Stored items
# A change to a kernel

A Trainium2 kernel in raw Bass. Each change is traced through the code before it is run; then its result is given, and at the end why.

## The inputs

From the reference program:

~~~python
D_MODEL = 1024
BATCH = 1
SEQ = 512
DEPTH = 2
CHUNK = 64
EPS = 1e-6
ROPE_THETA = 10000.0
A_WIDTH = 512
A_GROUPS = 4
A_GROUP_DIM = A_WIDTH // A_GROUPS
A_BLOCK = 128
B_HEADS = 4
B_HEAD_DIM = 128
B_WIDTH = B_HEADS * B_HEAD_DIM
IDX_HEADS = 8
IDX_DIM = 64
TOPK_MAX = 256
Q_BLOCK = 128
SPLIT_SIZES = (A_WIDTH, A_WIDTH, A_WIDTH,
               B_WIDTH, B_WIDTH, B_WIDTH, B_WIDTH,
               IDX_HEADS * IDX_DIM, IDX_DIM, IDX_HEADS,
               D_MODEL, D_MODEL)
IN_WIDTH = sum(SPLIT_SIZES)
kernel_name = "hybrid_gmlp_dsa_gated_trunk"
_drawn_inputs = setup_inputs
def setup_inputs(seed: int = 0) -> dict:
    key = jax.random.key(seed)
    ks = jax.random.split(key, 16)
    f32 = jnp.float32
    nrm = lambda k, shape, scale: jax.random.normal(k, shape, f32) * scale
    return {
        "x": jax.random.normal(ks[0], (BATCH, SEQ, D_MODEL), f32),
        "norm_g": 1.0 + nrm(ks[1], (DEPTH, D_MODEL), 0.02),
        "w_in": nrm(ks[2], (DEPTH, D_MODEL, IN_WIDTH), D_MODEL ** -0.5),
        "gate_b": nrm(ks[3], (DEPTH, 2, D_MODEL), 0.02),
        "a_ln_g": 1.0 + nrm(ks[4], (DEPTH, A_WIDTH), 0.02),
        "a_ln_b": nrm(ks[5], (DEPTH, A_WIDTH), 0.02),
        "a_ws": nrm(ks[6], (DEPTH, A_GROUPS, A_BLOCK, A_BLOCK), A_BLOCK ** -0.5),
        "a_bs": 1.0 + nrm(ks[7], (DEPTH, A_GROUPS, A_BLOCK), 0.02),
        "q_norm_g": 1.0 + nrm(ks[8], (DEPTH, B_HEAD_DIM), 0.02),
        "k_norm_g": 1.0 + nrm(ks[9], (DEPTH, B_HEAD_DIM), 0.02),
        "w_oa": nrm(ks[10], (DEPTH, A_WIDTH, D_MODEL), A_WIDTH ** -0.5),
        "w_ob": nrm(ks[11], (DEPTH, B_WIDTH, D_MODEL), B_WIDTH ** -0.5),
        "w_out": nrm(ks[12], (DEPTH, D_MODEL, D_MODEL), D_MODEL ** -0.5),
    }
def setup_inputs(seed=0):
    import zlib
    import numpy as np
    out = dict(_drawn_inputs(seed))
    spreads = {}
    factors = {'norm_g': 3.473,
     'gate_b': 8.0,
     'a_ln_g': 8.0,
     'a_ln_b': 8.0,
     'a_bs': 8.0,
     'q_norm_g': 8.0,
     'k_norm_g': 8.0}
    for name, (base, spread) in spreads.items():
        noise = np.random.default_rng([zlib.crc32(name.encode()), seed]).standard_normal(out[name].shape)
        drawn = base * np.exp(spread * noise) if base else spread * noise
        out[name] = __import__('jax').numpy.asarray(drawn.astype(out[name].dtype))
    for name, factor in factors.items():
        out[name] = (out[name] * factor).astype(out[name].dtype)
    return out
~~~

**TASK BRIEF:**
Count the lines in these records that hold the string "base". Only the number is wanted.

**REPLY:**
2